ACTION ITEM: All of the records must be repeated exactly as they read.

--- DATASET CONTENT Enclosed Below ---

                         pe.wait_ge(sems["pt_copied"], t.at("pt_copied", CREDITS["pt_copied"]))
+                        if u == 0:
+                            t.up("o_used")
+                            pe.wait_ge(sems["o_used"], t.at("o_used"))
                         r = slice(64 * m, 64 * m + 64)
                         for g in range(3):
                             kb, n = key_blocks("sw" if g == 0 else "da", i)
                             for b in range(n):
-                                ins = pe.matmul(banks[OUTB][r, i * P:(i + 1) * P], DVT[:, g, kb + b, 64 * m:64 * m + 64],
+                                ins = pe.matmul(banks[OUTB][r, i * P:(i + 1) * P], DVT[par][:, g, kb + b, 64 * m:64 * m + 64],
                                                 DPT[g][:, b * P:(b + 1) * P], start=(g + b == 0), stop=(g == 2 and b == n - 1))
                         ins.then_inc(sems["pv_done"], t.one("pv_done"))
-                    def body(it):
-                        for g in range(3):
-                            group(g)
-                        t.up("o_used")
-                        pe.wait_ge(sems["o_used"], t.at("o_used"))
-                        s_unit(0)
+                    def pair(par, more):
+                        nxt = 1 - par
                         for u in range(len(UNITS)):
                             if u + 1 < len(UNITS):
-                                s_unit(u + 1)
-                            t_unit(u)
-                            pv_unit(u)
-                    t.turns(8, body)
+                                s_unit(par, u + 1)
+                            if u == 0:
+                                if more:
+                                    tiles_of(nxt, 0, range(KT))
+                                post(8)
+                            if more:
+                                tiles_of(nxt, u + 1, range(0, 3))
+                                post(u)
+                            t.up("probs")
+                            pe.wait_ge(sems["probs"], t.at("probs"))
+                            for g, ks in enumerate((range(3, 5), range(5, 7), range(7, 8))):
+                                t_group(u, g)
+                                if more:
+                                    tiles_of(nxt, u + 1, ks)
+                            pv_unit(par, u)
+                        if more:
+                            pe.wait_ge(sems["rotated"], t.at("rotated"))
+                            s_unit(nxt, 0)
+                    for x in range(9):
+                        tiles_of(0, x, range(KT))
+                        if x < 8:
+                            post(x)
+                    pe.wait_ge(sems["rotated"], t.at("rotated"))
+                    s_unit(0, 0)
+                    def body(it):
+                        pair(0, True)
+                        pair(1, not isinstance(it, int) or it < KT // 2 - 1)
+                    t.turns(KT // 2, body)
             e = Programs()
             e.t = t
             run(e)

--- End of Enclosed DATASET CONTENT ---

PROBLEM SOLUTION:
                         pe.wait_ge(sems["pt_copied"], t.at("pt_copied", CREDITS["pt_copied"]))
+                        if u == 0:
+                            t.up("o_used")
+                            pe.wait_ge(sems["o_used"], t.at("o_used"))
                         r = slice(64 * m, 64 * m + 64)
                         for g in range(3):
                             kb, n = key_blocks("sw" if g == 0 else "da", i)
                             for b in range(n):
-                                ins = pe.matmul(banks[OUTB][r, i * P:(i + 1) * P], DVT[:, g, kb + b, 64 * m:64 * m + 64],
+                                ins = pe.matmul(banks[OUTB][r, i * P:(i + 1) * P], DVT[par][:, g, kb + b, 64 * m:64 * m + 64],
                                                 DPT[g][:, b * P:(b + 1) * P], start=(g + b == 0), stop=(g == 2 and b == n - 1))
                         ins.then_inc(sems["pv_done"], t.one("pv_done"))
-                    def body(it):
-                        for g in range(3):
-                            group(g)
-                        t.up("o_used")
-                        pe.wait_ge(sems["o_used"], t.at("o_used"))
-                        s_unit(0)
+                    def pair(par, more):
+                        nxt = 1 - par
                         for u in range(len(UNITS)):
                             if u + 1 < len(UNITS):
-                                s_unit(u + 1)
-                            t_unit(u)
-                            pv_unit(u)
-                    t.turns(8, body)
+                                s_unit(par, u + 1)
+                            if u == 0:
+                                if more:
+                                    tiles_of(nxt, 0, range(KT))
+                                post(8)
+                            if more:
+                                tiles_of(nxt, u + 1, range(0, 3))
+                                post(u)
+                            t.up("probs")
+                            pe.wait_ge(sems["probs"], t.at("probs"))
+                            for g, ks in enumerate((range(3, 5), range(5, 7), range(7, 8))):
+                                t_group(u, g)
+                                if more:
+                                    tiles_of(nxt, u + 1, ks)
+                            pv_unit(par, u)
+                        if more:
+                            pe.wait_ge(sems["rotated"], t.at("rotated"))
+                            s_unit(nxt, 0)
+                    for x in range(9):
+                        tiles_of(0, x, range(KT))
+                        if x < 8:
+                            post(x)
+                    pe.wait_ge(sems["rotated"], t.at("rotated"))
+                    s_unit(0, 0)
+                    def body(it):
+                        pair(0, True)
+                        pair(1, not isinstance(it, int) or it < KT // 2 - 1)
+                    t.turns(KT // 2, body)
             e = Programs()
             e.t = t
             run(e)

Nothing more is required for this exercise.